**PROBLEM TO SOLVE**
Please copy exactly the lines that run from the start of the entries to the line containing "### What does the change do?", inclusive.

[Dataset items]
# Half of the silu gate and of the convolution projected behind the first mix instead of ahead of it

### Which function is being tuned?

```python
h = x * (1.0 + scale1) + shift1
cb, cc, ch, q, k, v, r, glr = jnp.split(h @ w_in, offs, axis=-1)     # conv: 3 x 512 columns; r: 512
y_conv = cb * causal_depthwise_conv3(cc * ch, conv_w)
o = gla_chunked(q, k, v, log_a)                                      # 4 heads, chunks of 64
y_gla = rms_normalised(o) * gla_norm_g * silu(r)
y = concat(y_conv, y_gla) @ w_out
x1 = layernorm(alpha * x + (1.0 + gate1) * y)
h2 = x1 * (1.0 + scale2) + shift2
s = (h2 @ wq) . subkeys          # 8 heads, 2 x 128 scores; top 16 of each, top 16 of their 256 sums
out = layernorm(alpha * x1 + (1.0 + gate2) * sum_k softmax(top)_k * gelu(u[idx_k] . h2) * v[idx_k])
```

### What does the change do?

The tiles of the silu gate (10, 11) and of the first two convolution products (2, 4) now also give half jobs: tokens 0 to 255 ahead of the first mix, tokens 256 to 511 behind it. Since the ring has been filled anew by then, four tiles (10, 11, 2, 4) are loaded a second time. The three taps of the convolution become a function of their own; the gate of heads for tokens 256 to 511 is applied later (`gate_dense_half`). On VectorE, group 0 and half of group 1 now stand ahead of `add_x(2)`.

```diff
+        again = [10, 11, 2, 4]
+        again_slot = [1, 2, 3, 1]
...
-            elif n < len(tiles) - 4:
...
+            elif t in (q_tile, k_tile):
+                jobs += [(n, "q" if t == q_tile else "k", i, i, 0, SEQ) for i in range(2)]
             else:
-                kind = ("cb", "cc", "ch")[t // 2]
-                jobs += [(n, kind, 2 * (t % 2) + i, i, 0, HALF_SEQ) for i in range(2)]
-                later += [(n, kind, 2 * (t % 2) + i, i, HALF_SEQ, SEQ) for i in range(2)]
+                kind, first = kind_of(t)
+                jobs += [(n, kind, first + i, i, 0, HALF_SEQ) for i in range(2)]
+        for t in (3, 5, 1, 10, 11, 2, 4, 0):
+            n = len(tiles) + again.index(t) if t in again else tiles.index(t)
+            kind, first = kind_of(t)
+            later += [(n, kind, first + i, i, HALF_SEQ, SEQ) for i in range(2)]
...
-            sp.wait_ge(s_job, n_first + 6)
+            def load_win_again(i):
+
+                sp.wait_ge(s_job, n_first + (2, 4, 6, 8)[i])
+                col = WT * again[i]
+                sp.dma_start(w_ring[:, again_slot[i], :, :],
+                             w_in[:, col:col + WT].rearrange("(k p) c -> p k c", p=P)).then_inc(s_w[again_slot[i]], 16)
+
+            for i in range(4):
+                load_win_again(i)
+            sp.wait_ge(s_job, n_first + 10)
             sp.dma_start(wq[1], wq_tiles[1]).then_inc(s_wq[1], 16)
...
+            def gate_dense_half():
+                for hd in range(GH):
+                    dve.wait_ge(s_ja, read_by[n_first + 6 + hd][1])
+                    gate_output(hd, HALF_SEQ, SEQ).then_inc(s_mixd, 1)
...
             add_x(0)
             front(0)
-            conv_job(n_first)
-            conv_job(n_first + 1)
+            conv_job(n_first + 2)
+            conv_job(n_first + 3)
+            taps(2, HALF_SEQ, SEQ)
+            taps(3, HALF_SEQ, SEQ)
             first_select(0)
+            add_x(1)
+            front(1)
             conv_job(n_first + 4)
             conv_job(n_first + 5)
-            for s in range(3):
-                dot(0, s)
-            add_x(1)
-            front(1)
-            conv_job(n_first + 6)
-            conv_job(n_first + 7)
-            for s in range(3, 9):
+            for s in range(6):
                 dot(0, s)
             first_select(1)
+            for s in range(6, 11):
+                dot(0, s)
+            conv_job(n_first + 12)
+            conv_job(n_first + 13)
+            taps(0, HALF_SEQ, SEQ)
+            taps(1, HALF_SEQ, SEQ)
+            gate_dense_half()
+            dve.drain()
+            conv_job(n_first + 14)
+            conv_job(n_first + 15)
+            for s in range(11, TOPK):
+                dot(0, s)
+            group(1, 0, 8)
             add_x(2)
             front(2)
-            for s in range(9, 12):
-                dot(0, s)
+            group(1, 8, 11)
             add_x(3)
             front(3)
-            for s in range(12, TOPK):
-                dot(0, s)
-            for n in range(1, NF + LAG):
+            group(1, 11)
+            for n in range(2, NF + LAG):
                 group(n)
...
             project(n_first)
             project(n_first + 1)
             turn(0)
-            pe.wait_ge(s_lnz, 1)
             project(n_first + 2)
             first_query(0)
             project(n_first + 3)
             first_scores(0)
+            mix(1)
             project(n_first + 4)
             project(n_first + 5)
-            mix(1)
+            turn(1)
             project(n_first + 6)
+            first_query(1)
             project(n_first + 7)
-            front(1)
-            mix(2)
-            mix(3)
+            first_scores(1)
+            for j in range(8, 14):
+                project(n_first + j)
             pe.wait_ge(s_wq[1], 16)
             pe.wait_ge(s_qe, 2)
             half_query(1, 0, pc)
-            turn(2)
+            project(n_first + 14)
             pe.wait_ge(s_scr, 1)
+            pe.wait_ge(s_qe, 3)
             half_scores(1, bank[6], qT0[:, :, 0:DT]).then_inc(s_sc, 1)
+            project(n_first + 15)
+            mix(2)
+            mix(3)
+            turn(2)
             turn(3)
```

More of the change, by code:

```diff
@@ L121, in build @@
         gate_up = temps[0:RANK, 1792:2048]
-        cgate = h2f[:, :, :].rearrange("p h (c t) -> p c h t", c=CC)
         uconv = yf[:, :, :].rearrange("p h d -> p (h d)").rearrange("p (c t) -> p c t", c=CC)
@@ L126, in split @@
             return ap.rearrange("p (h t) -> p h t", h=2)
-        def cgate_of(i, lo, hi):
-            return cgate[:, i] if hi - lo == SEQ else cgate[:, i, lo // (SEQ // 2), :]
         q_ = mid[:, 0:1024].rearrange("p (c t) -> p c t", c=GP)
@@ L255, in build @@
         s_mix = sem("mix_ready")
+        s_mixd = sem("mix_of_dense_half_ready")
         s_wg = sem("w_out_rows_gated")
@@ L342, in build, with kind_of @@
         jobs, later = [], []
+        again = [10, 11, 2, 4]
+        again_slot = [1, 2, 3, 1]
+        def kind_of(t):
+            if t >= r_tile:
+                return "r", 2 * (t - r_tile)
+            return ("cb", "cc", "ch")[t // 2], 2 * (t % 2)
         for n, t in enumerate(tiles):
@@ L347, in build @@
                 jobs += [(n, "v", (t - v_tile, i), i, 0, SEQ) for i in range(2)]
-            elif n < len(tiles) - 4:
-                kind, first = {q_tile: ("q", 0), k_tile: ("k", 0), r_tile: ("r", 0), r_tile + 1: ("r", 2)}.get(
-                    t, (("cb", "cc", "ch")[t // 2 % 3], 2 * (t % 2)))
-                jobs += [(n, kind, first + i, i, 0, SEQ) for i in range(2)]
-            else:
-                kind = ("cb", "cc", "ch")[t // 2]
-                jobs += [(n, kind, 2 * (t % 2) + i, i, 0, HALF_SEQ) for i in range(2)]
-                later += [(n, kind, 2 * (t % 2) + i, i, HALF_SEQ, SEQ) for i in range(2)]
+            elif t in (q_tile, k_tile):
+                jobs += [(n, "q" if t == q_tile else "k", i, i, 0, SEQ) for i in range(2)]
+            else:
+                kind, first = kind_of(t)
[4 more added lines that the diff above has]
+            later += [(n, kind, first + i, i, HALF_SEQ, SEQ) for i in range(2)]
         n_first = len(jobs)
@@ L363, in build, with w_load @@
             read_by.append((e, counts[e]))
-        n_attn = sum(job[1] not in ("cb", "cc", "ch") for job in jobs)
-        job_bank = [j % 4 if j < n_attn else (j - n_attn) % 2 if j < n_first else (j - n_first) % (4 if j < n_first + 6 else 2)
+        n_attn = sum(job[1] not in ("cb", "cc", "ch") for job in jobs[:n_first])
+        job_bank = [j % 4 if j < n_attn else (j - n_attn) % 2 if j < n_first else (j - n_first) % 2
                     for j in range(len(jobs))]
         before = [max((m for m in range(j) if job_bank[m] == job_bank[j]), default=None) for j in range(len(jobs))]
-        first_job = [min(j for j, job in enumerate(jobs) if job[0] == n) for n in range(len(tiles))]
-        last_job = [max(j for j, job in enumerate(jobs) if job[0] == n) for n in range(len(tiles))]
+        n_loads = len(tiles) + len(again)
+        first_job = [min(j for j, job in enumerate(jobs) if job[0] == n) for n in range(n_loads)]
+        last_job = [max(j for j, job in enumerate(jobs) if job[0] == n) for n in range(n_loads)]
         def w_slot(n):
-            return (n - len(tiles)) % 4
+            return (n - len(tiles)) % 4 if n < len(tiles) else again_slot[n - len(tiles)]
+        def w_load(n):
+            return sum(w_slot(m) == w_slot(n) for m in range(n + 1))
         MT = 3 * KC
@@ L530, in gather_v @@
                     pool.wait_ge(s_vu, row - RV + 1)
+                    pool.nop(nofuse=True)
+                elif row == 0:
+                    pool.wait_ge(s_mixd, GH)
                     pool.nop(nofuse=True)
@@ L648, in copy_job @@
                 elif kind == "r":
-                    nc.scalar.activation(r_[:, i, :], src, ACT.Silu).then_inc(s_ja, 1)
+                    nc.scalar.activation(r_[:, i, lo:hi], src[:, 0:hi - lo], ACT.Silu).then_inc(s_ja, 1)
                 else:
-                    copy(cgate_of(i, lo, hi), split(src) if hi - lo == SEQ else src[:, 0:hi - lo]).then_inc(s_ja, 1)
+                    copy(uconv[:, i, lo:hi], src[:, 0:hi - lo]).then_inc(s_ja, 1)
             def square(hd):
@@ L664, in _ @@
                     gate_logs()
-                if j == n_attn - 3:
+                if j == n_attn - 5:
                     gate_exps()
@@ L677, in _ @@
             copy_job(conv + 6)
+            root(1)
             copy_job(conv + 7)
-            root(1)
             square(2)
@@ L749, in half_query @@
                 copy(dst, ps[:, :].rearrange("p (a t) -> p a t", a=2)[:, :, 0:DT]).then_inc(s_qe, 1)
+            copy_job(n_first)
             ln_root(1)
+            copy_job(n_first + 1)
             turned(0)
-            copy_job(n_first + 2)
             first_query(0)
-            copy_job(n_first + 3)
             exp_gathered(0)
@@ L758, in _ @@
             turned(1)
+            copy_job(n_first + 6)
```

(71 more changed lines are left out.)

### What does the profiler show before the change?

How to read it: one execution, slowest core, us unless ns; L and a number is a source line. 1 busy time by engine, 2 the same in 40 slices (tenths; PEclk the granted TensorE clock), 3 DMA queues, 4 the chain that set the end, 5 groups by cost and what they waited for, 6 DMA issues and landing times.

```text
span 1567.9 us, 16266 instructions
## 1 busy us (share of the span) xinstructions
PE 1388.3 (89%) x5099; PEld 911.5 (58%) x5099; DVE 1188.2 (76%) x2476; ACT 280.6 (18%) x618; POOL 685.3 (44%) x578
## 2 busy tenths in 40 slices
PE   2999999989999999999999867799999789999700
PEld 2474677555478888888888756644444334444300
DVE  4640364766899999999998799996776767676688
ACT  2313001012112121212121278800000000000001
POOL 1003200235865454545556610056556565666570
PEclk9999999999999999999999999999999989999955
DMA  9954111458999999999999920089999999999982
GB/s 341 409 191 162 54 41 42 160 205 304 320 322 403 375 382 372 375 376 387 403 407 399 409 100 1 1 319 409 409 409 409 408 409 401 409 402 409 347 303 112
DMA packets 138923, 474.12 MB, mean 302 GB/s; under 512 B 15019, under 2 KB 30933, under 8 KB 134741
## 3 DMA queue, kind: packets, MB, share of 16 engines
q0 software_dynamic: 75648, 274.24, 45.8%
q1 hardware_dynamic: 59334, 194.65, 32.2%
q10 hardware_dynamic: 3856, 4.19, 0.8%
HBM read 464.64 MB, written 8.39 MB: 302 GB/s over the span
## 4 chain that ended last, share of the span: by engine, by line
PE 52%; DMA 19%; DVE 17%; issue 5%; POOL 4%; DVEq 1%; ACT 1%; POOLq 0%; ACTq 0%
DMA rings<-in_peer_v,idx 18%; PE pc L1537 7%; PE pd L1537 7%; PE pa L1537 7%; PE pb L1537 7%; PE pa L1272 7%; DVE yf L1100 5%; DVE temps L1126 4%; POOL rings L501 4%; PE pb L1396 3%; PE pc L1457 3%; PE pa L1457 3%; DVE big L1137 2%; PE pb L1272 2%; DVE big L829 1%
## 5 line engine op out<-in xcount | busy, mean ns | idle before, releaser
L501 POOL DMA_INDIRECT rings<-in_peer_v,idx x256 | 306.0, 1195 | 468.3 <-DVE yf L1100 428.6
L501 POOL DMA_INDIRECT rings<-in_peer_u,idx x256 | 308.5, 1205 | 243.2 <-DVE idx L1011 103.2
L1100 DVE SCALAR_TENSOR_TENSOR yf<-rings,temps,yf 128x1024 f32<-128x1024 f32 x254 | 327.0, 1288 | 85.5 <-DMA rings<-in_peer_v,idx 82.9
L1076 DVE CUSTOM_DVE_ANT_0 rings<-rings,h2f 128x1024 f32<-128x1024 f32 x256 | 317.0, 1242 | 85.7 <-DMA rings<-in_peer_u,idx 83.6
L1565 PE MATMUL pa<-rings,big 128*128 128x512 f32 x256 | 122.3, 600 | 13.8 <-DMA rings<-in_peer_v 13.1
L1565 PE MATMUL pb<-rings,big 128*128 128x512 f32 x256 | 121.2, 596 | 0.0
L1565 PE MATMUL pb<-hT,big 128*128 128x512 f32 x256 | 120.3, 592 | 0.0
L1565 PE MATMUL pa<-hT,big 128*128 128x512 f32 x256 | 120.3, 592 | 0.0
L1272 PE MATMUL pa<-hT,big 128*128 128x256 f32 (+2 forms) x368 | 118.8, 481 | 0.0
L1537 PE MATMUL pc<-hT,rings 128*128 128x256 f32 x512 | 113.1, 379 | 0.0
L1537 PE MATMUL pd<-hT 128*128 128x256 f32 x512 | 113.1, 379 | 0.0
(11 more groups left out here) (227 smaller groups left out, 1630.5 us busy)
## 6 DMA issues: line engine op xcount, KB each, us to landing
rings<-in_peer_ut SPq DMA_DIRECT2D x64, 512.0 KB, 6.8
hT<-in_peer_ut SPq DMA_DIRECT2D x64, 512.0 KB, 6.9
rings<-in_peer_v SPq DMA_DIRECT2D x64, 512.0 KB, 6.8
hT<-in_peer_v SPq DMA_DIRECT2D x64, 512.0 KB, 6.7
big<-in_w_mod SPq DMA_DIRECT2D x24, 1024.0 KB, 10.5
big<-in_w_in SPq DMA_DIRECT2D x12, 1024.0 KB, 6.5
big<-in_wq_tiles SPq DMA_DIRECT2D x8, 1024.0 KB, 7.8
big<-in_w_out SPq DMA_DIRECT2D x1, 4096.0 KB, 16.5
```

**OUTPUT FOR THIS TASK**
# Half of the silu gate and of the convolution projected behind the first mix instead of ahead of it

### Which function is being tuned?

```python
h = x * (1.0 + scale1) + shift1
cb, cc, ch, q, k, v, r, glr = jnp.split(h @ w_in, offs, axis=-1)     # conv: 3 x 512 columns; r: 512
y_conv = cb * causal_depthwise_conv3(cc * ch, conv_w)
o = gla_chunked(q, k, v, log_a)                                      # 4 heads, chunks of 64
y_gla = rms_normalised(o) * gla_norm_g * silu(r)
y = concat(y_conv, y_gla) @ w_out
x1 = layernorm(alpha * x + (1.0 + gate1) * y)
h2 = x1 * (1.0 + scale2) + shift2
s = (h2 @ wq) . subkeys          # 8 heads, 2 x 128 scores; top 16 of each, top 16 of their 256 sums
out = layernorm(alpha * x1 + (1.0 + gate2) * sum_k softmax(top)_k * gelu(u[idx_k] . h2) * v[idx_k])
```

### What does the change do?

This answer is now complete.